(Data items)
▽

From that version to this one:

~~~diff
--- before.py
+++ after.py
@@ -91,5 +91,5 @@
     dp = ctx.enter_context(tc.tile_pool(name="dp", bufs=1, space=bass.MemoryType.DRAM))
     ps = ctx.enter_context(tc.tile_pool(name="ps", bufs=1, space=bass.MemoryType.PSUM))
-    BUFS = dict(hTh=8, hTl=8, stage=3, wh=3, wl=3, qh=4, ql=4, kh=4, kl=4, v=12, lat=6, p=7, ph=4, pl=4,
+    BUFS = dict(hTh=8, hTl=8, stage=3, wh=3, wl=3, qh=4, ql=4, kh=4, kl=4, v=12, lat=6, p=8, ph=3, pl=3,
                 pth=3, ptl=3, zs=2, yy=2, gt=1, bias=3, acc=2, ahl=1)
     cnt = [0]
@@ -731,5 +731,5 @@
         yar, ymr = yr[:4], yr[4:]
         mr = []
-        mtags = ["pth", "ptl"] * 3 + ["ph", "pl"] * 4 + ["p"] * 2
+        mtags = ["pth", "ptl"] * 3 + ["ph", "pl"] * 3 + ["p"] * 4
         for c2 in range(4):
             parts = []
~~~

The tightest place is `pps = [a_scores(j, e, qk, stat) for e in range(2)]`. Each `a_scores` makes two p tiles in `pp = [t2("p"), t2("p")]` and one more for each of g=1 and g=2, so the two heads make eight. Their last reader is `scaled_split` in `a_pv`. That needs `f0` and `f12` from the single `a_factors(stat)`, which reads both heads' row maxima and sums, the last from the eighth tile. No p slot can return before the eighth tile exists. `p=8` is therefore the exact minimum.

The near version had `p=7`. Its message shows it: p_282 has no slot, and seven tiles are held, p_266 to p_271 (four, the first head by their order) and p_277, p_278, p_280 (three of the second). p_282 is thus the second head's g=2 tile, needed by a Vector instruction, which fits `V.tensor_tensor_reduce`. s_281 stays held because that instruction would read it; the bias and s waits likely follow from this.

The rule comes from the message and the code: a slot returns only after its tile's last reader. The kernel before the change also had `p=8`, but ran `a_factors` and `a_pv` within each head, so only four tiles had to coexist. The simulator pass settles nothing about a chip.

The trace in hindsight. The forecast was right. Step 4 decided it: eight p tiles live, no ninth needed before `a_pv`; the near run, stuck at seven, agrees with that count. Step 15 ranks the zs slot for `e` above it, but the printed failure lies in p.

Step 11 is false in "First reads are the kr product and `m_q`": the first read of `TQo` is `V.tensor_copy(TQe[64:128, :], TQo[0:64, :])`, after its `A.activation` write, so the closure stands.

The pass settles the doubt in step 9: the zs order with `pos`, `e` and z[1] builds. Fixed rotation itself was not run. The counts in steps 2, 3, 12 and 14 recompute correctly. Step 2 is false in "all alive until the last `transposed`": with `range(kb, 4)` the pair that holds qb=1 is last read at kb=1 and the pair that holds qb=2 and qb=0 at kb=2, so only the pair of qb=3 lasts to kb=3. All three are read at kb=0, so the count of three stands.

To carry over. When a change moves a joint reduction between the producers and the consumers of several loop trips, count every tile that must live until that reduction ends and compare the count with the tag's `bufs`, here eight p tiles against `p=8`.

△

Above are the lines; repeat exactly the ones from the line containing "-91,5 +91,5 @@" down to the line containing "The tightest place", both inclusive.

@@ -91,5 +91,5 @@
     dp = ctx.enter_context(tc.tile_pool(name="dp", bufs=1, space=bass.MemoryType.DRAM))
     ps = ctx.enter_context(tc.tile_pool(name="ps", bufs=1, space=bass.MemoryType.PSUM))
-    BUFS = dict(hTh=8, hTl=8, stage=3, wh=3, wl=3, qh=4, ql=4, kh=4, kl=4, v=12, lat=6, p=7, ph=4, pl=4,
+    BUFS = dict(hTh=8, hTl=8, stage=3, wh=3, wl=3, qh=4, ql=4, kh=4, kl=4, v=12, lat=6, p=8, ph=3, pl=3,
                 pth=3, ptl=3, zs=2, yy=2, gt=1, bias=3, acc=2, ahl=1)
     cnt = [0]
@@ -731,5 +731,5 @@
         yar, ymr = yr[:4], yr[4:]
         mr = []
-        mtags = ["pth", "ptl"] * 3 + ["ph", "pl"] * 4 + ["p"] * 2
+        mtags = ["pth", "ptl"] * 3 + ["ph", "pl"] * 3 + ["p"] * 4
         for c2 in range(4):
             parts = []
~~~

The tightest place is `pps = [a_scores(j, e, qk, stat) for e in range(2)]`. Each `a_scores` makes two p tiles in `pp = [t2("p"), t2("p")]` and one more for each of g=1 and g=2, so the two heads make eight. Their last reader is `scaled_split` in `a_pv`. That needs `f0` and `f12` from the single `a_factors(stat)`, which reads both heads' row maxima and sums, the last from the eighth tile. No p slot can return before the eighth tile exists. `p=8` is therefore the exact minimum.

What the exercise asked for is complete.